[Recorded data]
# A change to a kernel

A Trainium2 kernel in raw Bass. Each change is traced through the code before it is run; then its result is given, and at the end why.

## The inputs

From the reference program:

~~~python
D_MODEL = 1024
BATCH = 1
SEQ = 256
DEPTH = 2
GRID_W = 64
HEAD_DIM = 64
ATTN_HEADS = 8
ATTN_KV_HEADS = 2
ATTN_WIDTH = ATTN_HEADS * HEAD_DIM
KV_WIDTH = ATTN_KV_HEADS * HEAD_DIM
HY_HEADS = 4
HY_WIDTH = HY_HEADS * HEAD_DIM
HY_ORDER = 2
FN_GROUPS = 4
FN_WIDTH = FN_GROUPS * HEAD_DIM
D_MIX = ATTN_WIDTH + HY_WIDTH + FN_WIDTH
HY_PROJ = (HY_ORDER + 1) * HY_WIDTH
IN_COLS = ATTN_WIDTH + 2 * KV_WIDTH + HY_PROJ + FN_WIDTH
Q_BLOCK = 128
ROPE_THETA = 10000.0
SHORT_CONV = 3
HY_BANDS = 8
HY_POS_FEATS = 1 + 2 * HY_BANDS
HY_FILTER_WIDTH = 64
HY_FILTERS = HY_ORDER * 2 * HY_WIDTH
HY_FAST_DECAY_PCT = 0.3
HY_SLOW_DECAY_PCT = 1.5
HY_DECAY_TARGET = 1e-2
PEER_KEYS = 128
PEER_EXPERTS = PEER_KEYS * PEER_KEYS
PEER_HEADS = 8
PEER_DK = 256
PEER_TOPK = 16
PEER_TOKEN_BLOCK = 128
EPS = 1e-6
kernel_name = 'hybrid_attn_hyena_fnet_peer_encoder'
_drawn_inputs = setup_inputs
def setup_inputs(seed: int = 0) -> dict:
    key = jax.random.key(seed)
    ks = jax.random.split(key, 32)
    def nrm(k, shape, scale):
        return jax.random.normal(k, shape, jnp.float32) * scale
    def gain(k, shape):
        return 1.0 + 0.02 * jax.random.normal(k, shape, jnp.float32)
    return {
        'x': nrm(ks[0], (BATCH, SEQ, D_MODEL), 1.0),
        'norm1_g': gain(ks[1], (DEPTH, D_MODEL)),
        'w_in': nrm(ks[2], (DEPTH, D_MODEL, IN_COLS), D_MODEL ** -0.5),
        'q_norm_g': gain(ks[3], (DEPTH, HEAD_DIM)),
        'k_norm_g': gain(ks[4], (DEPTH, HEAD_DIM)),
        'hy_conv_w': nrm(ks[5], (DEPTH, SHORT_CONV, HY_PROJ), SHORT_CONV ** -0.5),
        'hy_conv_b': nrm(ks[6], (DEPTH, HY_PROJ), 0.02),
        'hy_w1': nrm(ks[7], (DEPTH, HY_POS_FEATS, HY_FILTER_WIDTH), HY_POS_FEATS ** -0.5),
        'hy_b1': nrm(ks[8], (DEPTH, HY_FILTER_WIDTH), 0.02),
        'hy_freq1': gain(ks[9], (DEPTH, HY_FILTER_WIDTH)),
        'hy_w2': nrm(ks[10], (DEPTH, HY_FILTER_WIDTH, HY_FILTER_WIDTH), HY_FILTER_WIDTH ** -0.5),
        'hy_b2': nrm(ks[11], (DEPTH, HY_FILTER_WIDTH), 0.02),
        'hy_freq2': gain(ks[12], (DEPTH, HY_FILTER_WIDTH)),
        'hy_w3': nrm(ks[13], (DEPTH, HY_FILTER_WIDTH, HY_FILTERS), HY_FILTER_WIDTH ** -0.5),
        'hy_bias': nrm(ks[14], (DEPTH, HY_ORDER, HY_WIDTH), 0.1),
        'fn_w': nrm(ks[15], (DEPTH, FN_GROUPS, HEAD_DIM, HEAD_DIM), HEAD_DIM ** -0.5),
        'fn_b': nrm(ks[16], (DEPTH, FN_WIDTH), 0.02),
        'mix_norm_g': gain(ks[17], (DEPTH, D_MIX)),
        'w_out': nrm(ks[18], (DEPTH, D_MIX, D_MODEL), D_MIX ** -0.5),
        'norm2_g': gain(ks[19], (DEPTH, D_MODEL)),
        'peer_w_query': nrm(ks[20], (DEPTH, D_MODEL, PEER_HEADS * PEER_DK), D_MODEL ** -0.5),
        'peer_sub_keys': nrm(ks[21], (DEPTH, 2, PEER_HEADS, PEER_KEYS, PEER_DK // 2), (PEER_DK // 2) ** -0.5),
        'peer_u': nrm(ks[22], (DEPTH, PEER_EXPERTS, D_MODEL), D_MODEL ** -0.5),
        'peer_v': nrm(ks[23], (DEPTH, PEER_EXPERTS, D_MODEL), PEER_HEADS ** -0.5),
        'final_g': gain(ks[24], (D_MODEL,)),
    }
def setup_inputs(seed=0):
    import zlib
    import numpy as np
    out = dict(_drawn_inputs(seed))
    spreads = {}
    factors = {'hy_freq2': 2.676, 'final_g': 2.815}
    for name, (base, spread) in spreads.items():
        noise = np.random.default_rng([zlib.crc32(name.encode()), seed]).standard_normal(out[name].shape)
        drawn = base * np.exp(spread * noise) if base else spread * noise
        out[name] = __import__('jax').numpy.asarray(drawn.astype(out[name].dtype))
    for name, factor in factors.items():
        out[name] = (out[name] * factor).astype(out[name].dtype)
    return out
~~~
==
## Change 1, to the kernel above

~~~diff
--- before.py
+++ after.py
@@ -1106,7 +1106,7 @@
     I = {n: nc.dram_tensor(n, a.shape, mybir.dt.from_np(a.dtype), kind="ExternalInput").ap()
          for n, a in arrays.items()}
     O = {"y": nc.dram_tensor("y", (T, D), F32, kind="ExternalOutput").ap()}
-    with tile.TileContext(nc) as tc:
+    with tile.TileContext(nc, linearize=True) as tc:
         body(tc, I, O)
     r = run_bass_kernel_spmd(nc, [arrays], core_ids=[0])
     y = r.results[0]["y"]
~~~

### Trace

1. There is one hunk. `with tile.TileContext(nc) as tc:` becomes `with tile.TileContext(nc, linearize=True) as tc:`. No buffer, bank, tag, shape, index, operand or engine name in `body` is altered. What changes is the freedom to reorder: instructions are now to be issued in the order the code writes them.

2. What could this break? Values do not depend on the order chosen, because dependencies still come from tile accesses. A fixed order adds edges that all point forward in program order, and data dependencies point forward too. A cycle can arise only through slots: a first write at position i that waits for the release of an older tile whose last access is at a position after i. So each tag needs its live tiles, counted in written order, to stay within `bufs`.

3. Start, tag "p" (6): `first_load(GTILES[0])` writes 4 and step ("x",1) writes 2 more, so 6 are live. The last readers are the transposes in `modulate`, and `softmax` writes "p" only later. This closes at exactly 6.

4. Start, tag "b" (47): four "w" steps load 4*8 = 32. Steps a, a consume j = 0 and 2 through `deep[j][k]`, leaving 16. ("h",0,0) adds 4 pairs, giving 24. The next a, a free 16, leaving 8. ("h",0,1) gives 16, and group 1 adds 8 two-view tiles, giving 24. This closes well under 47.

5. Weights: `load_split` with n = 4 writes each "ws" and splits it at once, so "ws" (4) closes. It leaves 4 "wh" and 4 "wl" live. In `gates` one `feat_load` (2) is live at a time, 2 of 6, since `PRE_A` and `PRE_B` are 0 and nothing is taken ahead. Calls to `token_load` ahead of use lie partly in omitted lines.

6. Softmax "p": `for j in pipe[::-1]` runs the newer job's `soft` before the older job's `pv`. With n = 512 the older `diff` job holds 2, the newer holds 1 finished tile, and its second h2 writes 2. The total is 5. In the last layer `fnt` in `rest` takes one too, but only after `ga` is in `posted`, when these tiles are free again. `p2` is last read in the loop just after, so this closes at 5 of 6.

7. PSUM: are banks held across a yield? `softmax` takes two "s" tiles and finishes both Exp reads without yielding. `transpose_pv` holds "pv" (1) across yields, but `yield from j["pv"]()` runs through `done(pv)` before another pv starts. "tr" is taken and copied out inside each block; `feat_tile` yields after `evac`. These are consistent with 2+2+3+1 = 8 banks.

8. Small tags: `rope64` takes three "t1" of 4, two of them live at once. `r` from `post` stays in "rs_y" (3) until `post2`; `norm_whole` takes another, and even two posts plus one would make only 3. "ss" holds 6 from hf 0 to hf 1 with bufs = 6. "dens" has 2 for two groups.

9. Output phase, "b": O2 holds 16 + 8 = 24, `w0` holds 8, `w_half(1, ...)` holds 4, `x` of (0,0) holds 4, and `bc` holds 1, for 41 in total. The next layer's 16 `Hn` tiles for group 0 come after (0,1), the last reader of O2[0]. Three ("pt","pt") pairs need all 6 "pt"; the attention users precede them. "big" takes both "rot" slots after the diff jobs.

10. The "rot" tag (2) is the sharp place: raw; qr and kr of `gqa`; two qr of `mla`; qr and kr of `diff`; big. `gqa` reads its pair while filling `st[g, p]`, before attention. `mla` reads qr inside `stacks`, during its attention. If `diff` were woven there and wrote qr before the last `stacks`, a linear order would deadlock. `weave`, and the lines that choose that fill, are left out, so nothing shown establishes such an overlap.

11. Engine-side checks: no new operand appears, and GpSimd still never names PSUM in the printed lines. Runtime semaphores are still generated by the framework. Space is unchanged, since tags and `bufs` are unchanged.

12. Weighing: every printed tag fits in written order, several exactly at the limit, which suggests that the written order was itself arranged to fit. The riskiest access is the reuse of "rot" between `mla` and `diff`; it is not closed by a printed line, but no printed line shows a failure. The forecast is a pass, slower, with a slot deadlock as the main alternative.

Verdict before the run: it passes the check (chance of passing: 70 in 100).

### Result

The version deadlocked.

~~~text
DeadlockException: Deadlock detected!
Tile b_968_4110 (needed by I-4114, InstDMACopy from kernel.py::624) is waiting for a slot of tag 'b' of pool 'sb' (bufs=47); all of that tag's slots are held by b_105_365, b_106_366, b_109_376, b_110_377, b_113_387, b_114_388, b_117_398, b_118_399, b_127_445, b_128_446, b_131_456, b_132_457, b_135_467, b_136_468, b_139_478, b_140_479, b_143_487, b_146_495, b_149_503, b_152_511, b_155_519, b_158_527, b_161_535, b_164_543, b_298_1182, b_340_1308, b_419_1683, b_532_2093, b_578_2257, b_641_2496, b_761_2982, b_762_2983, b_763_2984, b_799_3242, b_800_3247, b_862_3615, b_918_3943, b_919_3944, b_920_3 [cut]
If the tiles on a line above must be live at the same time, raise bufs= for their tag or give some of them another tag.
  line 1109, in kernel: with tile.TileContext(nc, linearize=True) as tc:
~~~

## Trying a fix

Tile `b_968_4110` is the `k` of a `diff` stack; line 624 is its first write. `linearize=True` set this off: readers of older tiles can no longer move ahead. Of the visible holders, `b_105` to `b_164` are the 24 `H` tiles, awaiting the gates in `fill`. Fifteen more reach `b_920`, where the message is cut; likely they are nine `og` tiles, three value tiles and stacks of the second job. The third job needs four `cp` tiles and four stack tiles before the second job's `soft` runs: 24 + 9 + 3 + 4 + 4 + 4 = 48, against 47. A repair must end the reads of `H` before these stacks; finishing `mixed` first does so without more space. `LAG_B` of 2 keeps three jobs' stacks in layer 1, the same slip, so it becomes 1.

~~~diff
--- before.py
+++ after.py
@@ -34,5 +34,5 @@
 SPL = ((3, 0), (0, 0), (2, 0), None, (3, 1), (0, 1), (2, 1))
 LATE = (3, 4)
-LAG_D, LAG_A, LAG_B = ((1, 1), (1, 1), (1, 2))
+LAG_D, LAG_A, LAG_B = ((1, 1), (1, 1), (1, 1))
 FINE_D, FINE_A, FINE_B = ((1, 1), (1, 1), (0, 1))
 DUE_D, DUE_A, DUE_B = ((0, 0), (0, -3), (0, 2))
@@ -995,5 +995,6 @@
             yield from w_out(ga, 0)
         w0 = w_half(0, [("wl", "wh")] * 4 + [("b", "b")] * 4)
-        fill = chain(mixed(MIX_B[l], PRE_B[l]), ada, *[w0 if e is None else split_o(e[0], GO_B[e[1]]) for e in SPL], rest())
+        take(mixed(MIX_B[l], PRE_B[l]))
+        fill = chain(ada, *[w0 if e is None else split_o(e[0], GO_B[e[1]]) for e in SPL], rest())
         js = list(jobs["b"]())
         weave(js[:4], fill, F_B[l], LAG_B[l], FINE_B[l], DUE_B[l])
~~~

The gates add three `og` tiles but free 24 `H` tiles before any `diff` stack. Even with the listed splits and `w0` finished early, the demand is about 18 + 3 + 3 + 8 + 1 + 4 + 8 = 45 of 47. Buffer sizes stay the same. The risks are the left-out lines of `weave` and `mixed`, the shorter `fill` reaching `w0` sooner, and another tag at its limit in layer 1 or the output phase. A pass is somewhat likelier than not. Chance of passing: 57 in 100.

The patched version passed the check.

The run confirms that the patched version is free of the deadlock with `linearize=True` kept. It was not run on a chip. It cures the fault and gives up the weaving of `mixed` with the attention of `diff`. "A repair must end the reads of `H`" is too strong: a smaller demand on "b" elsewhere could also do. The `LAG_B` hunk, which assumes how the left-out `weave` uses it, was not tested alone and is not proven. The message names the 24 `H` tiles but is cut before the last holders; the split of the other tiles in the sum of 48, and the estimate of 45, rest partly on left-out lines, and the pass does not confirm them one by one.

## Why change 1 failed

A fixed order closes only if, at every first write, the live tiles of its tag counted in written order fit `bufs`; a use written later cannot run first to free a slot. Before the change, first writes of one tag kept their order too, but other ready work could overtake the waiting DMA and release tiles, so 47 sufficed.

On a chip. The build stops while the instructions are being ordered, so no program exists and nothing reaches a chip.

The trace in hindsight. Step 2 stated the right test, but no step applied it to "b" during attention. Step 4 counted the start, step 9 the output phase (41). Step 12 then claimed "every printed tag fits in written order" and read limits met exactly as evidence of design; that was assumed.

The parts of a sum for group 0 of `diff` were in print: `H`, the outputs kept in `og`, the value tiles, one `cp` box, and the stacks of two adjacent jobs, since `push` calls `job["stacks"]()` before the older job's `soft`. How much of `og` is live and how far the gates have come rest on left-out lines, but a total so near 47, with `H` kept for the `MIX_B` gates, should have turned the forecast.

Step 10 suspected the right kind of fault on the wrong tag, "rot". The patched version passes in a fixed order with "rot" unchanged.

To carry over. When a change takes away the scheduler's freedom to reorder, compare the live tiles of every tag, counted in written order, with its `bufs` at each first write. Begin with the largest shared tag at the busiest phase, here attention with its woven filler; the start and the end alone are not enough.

(What is expected):
Every line holding the string "pairs" should be copied here, so please find those lines in the data.

(Exercise response):
4. Start, tag "b" (47): four "w" steps load 4*8 = 32. Steps a, a consume j = 0 and 2 through `deep[j][k]`, leaving 16. ("h",0,0) adds 4 pairs, giving 24. The next a, a free 16, leaving 8. ("h",0,1) gives 16, and group 1 adds 8 two-view tiles, giving 24. This closes well under 47.
9. Output phase, "b": O2 holds 16 + 8 = 24, `w0` holds 8, `w_half(1, ...)` holds 4, `x` of (0,0) holds 4, and `bc` holds 1, for 41 in total. The next layer's 16 `Hn` tiles for group 0 come after (0,1), the last reader of O2[0]. Three ("pt","pt") pairs need all 6 "pt"; the attention users precede them. "big" takes both "rot" slots after the diff jobs.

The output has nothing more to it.